▶ **Action item**:
Among the entries below, take the line with "- t=3: PE scores3, turn2, pv1;" and the line with "- Last trips", and output them and every line between them exactly, with nothing else.

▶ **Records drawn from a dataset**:
**********
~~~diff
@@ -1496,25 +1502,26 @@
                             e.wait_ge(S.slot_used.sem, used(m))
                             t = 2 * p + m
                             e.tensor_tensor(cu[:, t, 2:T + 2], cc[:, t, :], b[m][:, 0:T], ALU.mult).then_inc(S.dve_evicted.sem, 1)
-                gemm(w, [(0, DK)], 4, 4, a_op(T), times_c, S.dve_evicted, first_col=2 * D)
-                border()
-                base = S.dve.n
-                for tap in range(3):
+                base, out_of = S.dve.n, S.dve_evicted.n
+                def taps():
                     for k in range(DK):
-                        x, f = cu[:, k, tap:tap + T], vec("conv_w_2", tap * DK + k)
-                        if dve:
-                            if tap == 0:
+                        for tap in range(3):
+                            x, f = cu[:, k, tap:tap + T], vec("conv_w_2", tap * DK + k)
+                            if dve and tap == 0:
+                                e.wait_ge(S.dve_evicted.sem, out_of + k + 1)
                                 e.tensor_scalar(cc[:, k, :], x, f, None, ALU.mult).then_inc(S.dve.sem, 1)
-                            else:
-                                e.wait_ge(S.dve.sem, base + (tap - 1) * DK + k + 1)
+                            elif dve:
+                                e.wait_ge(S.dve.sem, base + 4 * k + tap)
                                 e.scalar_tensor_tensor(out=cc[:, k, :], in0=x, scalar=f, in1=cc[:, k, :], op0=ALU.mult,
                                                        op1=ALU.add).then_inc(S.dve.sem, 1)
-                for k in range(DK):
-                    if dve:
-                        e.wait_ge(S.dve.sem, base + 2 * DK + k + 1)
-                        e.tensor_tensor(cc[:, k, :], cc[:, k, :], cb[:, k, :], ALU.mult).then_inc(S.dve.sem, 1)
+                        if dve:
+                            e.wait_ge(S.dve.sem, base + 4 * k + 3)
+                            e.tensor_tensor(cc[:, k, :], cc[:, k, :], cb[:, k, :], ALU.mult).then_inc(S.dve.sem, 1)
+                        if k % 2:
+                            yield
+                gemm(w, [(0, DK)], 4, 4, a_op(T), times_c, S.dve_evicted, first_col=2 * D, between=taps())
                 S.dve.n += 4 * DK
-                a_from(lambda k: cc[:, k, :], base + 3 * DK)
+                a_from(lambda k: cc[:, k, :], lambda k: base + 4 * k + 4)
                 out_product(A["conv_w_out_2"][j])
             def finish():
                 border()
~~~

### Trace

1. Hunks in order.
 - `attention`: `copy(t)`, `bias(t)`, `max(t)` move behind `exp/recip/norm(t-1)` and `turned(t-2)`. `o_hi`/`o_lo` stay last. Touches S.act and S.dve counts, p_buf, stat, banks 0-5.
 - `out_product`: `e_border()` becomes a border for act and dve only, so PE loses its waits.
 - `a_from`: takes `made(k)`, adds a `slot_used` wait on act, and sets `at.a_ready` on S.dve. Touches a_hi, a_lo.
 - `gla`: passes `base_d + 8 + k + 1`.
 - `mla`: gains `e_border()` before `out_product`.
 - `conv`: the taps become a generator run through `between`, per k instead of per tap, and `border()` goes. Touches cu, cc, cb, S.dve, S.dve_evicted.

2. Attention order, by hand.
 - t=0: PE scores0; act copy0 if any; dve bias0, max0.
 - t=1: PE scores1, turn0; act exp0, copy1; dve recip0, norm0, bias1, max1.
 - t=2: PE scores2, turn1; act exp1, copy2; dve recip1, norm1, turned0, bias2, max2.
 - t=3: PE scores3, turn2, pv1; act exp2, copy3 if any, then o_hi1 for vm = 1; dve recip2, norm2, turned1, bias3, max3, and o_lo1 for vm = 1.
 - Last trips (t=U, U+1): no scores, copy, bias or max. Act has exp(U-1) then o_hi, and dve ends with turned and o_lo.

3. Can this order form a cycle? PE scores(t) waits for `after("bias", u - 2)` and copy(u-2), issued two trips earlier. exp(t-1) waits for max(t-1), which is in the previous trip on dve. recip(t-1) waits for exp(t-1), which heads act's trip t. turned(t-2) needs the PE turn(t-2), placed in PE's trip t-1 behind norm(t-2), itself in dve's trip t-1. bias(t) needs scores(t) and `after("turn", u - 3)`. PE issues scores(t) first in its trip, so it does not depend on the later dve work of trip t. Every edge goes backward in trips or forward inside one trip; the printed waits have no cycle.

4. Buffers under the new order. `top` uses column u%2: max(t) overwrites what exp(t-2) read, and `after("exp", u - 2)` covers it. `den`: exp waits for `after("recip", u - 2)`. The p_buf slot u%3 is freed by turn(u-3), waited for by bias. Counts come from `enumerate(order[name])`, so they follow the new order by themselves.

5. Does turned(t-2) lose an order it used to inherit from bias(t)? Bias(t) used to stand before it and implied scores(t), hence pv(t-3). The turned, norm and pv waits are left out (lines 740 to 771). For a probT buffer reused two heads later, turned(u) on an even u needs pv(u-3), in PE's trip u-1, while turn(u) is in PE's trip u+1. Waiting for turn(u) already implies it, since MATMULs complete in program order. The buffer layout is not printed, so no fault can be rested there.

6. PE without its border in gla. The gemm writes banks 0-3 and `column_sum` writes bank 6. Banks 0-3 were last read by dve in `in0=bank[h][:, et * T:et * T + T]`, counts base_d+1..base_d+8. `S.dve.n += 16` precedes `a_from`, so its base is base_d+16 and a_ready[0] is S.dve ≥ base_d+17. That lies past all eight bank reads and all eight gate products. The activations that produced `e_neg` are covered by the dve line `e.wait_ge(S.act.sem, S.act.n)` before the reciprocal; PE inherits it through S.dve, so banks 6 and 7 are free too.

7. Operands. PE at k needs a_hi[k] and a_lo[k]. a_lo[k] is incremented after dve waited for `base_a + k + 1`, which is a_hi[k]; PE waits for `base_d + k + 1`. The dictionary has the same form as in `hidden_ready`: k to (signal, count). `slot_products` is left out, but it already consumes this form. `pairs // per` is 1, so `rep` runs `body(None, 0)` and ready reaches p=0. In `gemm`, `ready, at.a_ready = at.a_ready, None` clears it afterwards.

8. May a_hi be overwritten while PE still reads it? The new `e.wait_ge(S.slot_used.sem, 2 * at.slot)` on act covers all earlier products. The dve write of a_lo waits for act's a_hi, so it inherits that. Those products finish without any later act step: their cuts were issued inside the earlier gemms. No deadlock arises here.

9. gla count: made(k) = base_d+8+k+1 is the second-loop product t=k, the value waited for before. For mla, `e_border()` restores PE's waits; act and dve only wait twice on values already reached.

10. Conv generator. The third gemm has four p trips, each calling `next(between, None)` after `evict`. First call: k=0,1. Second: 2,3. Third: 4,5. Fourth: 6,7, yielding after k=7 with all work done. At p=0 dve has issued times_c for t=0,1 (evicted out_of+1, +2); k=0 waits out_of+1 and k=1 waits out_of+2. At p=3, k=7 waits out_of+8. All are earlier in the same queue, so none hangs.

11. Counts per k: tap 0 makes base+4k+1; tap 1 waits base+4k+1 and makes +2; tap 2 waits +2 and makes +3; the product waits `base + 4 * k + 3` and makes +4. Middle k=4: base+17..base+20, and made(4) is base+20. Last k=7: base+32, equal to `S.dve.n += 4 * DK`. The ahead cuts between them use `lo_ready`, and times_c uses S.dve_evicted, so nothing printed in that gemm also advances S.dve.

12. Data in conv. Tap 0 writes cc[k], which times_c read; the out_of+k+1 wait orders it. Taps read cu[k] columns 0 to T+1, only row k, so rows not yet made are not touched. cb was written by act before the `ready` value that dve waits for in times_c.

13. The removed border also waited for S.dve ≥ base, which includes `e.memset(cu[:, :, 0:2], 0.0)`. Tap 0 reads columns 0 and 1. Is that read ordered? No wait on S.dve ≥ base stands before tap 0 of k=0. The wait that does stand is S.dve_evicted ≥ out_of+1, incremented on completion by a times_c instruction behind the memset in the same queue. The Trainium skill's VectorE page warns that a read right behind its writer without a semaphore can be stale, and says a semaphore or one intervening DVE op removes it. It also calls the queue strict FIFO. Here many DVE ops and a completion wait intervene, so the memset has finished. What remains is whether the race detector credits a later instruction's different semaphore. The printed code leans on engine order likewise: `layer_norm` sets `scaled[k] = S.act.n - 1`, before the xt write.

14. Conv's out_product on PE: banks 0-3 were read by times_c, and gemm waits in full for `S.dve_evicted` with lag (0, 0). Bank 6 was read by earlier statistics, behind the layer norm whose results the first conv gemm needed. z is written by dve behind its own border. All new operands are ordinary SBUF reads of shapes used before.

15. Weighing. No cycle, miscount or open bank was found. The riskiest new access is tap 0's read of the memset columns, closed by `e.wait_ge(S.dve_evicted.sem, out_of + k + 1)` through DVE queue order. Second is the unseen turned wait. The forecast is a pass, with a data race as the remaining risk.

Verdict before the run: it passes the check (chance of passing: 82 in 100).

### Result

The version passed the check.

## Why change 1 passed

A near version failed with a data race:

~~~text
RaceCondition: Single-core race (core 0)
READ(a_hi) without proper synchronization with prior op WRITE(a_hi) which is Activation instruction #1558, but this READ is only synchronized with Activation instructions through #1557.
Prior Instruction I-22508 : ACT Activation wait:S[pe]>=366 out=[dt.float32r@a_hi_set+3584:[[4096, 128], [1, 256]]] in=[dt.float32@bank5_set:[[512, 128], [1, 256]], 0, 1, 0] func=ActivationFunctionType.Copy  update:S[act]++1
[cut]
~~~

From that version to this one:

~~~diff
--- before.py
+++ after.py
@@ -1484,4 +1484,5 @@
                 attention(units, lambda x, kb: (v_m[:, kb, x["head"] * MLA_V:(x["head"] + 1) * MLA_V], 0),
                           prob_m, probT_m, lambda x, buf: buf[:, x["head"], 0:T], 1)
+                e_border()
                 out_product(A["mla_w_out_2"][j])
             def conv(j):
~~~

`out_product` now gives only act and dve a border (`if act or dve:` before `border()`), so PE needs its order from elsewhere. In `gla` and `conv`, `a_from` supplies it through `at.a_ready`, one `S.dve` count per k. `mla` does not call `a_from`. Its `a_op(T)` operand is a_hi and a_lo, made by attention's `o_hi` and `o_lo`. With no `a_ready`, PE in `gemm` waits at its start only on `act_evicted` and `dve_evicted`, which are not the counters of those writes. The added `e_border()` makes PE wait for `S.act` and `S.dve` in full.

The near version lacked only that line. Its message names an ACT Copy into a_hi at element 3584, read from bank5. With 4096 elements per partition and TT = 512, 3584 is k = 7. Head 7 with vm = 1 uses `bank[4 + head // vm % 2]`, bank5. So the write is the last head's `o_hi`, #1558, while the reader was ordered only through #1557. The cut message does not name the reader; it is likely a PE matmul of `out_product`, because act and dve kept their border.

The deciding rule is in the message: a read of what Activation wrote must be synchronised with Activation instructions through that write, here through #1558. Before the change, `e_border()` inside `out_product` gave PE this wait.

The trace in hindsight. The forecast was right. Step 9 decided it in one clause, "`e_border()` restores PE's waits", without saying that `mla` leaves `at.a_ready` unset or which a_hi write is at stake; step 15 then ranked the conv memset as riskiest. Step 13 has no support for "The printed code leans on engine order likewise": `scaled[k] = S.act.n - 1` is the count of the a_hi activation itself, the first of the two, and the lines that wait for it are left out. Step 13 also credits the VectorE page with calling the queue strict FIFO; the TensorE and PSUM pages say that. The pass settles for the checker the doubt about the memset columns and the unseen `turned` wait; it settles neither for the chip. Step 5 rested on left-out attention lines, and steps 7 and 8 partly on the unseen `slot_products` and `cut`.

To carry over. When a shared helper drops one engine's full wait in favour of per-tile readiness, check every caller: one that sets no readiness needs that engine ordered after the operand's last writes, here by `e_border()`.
**********
▶ **Answer for the task**:
 - t=3: PE scores3, turn2, pv1; act exp2, copy3 if any, then o_hi1 for vm = 1; dve recip2, norm2, turned1, bias3, max3, and o_lo1 for vm = 1.
 - Last trips (t=U, U+1): no scores, copy, bias or max. Act has exp(U-1) then o_hi, and dve ends with turned and o_lo.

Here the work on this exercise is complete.